**Problem to work on**
Each line below that includes the word "MODS" is to be reported.

[Stored items]
────────────────────────────────────────

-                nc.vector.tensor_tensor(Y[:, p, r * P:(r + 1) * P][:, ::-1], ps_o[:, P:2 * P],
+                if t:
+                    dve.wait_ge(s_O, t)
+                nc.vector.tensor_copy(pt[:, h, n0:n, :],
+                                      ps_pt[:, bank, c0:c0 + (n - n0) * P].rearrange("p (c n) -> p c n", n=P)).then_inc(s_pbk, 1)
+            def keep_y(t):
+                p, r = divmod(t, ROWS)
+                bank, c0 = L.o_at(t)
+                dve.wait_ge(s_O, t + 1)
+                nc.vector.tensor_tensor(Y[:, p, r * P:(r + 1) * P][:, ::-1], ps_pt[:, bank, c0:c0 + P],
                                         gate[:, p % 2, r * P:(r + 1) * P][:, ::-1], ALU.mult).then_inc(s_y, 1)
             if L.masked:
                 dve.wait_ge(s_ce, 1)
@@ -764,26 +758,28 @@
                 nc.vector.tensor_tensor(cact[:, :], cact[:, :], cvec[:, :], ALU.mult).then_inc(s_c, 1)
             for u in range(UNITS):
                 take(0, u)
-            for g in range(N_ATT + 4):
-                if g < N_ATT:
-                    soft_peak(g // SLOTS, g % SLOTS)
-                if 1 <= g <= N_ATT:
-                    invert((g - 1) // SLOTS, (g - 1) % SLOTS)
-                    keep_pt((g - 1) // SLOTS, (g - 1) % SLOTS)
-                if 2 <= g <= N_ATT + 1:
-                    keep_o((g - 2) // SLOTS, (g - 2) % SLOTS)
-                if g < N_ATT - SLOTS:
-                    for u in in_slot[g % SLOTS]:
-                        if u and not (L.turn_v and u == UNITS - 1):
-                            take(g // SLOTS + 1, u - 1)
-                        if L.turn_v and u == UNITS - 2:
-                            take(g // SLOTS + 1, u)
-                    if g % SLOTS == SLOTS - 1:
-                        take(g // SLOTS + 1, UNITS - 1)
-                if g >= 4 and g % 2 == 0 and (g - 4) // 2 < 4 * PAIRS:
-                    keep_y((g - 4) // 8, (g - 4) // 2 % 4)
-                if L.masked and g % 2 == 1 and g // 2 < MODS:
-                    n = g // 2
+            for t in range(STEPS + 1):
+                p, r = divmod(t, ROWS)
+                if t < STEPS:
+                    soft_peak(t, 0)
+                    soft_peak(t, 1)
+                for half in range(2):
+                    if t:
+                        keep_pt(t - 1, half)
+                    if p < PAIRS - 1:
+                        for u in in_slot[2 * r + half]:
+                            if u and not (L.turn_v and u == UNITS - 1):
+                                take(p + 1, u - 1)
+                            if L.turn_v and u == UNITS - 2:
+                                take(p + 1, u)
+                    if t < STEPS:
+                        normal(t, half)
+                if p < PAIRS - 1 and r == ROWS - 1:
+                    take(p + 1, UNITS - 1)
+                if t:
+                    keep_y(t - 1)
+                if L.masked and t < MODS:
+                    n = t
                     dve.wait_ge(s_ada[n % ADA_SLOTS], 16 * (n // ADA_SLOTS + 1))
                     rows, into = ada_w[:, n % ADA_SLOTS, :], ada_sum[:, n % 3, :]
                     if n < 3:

────────────────────────────────────────

**Written answer**
-                if L.masked and g % 2 == 1 and g // 2 < MODS:
+                if L.masked and t < MODS:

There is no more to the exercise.